WORK TO BE COMPLETED:
From the records below, set down exactly the lines starting with the line that contains "The version failed with a data race." and going on through the line that contains "Current Instruction I-4877". Nothing else is wanted.

AVAILABLE RECORDS:
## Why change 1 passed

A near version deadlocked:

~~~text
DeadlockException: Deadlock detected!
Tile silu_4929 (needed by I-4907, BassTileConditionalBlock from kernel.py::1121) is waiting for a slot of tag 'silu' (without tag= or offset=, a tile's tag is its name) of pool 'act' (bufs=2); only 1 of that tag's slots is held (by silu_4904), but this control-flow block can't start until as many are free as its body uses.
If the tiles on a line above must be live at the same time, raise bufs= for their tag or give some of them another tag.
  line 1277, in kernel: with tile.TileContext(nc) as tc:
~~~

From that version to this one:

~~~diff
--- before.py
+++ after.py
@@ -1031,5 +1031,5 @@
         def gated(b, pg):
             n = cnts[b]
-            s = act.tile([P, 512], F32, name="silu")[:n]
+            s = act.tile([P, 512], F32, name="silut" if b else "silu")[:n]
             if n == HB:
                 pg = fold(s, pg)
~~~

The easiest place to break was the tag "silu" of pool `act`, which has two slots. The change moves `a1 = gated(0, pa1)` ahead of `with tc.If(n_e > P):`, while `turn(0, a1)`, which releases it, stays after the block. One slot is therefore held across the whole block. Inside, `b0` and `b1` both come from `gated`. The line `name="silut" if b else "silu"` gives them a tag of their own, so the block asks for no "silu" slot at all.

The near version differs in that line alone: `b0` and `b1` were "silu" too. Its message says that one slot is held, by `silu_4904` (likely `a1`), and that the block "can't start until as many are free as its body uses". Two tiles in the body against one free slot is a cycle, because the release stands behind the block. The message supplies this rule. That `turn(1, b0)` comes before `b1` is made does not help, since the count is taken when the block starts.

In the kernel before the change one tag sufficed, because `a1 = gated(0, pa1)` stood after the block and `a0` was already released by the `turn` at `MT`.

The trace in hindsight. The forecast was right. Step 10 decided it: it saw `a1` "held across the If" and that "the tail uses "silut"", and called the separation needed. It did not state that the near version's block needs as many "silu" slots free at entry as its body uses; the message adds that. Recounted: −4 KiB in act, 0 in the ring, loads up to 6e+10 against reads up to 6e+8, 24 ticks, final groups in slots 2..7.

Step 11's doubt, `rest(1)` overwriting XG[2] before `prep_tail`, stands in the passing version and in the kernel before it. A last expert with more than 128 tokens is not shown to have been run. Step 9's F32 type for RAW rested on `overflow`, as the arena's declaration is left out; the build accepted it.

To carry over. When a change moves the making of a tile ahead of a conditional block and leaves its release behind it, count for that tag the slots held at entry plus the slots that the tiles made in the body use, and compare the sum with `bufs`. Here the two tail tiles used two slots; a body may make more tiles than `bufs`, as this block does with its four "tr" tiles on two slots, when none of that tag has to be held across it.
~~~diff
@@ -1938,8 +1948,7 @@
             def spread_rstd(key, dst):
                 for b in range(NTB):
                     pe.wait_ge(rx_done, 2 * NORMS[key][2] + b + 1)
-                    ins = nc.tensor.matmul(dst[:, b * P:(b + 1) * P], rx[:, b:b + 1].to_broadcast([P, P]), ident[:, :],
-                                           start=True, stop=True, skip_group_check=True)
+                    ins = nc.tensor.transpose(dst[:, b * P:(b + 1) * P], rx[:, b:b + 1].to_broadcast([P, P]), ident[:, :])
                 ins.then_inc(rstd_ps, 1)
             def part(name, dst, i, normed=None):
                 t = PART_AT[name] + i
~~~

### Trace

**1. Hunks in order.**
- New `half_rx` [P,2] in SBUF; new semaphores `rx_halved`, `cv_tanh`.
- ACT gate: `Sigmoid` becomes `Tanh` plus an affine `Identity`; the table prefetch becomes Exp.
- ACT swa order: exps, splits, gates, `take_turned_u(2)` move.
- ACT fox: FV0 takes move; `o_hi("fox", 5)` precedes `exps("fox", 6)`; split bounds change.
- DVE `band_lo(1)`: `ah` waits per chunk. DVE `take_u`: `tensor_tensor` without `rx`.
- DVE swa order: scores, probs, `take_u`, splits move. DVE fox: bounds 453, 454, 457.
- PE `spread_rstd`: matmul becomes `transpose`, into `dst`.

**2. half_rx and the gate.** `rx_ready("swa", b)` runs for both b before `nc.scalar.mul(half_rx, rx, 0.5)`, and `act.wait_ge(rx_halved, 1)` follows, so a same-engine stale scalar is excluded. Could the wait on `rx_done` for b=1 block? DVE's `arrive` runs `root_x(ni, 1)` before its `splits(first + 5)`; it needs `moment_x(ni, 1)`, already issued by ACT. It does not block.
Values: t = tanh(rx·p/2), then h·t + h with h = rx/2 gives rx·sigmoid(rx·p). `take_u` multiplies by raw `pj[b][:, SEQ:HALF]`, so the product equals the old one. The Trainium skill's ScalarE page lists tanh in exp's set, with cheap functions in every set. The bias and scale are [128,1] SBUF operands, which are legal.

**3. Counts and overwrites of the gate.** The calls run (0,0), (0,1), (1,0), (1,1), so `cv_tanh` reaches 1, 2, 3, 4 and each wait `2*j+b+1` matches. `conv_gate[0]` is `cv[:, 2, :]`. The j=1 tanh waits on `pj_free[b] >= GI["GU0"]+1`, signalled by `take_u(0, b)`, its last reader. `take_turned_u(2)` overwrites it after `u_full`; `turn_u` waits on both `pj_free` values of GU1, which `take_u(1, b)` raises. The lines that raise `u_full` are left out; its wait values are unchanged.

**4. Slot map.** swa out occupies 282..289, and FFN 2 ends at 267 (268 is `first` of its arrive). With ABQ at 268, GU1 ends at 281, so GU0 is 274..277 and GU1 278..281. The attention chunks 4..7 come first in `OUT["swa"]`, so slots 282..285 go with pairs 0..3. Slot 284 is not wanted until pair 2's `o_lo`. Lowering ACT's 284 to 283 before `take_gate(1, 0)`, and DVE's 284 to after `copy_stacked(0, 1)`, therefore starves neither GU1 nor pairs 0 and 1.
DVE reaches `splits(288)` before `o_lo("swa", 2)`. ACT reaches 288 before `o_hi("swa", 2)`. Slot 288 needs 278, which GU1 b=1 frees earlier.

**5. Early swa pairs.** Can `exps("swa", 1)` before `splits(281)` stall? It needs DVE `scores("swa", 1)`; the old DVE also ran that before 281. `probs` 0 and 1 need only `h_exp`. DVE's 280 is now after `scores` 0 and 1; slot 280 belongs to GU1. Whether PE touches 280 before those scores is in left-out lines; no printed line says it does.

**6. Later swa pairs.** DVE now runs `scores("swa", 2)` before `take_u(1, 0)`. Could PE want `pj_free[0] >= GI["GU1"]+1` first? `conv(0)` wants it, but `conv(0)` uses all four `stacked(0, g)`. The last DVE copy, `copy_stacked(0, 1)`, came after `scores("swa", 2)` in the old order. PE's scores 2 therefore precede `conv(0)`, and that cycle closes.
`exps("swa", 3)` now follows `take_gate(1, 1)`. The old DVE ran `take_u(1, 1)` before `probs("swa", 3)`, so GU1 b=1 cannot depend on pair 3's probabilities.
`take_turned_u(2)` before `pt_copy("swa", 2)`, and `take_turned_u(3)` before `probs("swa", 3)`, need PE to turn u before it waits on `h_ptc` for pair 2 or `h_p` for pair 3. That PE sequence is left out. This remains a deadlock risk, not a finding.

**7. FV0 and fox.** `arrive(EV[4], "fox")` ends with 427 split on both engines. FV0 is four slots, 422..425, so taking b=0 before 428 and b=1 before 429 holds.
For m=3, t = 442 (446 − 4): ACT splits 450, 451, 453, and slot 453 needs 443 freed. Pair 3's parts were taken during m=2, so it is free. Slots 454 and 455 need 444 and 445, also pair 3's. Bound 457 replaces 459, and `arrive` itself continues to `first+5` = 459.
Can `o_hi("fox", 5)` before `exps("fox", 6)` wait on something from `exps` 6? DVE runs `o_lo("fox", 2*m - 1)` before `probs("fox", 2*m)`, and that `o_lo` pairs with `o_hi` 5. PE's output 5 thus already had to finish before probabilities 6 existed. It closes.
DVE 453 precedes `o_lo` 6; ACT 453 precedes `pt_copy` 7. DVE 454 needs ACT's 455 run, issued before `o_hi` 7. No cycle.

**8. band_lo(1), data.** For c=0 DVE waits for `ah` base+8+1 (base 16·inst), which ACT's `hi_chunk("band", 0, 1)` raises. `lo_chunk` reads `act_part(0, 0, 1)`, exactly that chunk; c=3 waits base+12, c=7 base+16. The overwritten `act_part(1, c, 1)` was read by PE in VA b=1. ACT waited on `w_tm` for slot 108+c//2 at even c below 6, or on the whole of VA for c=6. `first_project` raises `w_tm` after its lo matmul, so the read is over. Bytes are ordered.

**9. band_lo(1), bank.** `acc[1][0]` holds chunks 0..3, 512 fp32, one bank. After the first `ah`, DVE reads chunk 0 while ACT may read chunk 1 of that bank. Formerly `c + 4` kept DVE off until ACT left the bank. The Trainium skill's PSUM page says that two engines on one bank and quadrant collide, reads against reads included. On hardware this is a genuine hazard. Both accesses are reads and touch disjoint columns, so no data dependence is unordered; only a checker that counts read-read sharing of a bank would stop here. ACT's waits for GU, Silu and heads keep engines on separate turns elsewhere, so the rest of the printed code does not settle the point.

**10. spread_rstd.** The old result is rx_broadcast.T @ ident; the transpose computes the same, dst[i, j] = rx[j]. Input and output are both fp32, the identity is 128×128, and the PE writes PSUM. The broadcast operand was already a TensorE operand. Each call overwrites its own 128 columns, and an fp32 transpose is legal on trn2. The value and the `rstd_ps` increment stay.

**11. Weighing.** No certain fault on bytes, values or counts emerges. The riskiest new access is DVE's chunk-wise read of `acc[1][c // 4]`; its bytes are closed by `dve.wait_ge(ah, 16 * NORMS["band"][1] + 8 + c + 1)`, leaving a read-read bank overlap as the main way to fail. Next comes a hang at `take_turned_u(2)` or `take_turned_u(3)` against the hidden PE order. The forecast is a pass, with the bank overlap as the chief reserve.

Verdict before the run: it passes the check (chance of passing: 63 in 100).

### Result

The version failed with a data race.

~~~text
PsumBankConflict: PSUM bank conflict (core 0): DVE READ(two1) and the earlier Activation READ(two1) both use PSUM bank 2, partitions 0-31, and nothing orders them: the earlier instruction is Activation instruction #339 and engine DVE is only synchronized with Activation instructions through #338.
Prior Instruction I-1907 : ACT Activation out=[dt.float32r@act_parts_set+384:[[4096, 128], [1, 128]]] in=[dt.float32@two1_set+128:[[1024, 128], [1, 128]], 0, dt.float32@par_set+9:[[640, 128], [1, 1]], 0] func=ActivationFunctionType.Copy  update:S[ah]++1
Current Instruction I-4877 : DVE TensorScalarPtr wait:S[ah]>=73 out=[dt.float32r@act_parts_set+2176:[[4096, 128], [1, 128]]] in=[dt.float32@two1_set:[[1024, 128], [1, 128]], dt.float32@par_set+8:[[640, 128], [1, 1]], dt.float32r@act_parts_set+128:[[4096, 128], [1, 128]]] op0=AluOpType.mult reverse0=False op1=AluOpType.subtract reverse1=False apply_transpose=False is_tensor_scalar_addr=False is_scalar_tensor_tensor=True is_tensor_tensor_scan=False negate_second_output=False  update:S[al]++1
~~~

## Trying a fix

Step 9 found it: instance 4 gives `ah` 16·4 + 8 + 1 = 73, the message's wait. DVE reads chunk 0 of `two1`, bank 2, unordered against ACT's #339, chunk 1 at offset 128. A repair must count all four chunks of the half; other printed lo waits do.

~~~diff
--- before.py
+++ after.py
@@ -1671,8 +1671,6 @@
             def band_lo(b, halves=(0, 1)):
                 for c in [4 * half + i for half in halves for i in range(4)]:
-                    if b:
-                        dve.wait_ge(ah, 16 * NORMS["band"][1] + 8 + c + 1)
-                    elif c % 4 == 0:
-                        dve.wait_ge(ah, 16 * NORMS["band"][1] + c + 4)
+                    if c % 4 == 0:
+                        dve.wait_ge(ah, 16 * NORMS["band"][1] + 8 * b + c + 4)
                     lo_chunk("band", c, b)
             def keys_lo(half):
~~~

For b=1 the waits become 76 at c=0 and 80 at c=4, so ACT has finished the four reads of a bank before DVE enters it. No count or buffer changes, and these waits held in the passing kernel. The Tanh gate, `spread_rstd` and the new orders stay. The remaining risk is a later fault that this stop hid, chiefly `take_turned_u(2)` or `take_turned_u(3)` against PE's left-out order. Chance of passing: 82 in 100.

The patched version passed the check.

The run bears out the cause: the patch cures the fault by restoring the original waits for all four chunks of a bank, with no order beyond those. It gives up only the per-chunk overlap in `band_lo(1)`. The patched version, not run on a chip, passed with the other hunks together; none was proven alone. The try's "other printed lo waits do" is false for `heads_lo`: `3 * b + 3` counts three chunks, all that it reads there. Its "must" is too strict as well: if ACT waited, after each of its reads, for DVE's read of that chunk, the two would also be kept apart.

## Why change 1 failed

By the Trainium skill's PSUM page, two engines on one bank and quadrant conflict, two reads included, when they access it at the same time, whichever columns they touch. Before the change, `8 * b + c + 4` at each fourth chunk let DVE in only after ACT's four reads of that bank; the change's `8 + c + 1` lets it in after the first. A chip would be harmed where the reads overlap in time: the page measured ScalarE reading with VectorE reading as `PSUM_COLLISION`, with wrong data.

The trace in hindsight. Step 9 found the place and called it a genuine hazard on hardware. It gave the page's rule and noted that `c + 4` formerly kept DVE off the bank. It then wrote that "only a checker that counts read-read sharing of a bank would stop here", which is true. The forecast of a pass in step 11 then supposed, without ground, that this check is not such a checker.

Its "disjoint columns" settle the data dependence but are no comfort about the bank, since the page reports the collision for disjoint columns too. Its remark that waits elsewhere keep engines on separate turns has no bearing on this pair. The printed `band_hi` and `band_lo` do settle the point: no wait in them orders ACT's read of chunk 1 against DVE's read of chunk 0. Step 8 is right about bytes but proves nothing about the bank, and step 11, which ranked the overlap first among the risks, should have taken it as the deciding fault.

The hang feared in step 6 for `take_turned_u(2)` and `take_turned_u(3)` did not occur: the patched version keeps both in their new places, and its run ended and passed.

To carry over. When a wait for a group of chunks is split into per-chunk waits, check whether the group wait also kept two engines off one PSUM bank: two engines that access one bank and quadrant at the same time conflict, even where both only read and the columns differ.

SOLUTION:
The version failed with a data race.

~~~text
PsumBankConflict: PSUM bank conflict (core 0): DVE READ(two1) and the earlier Activation READ(two1) both use PSUM bank 2, partitions 0-31, and nothing orders them: the earlier instruction is Activation instruction #339 and engine DVE is only synchronized with Activation instructions through #338.
Prior Instruction I-1907 : ACT Activation out=[dt.float32r@act_parts_set+384:[[4096, 128], [1, 128]]] in=[dt.float32@two1_set+128:[[1024, 128], [1, 128]], 0, dt.float32@par_set+9:[[640, 128], [1, 1]], 0] func=ActivationFunctionType.Copy  update:S[ah]++1
Current Instruction I-4877 : DVE TensorScalarPtr wait:S[ah]>=73 out=[dt.float32r@act_parts_set+2176:[[4096, 128], [1, 128]]] in=[dt.float32@two1_set:[[1024, 128], [1, 128]], dt.float32@par_set+8:[[640, 128], [1, 1]], dt.float32r@act_parts_set+128:[[4096, 128], [1, 128]]] op0=AluOpType.mult reverse0=False op1=AluOpType.subtract reverse1=False apply_transpose=False is_tensor_scalar_addr=False is_scalar_tensor_tensor=True is_tensor_tensor_scan=False negate_second_output=False  update:S[al]++1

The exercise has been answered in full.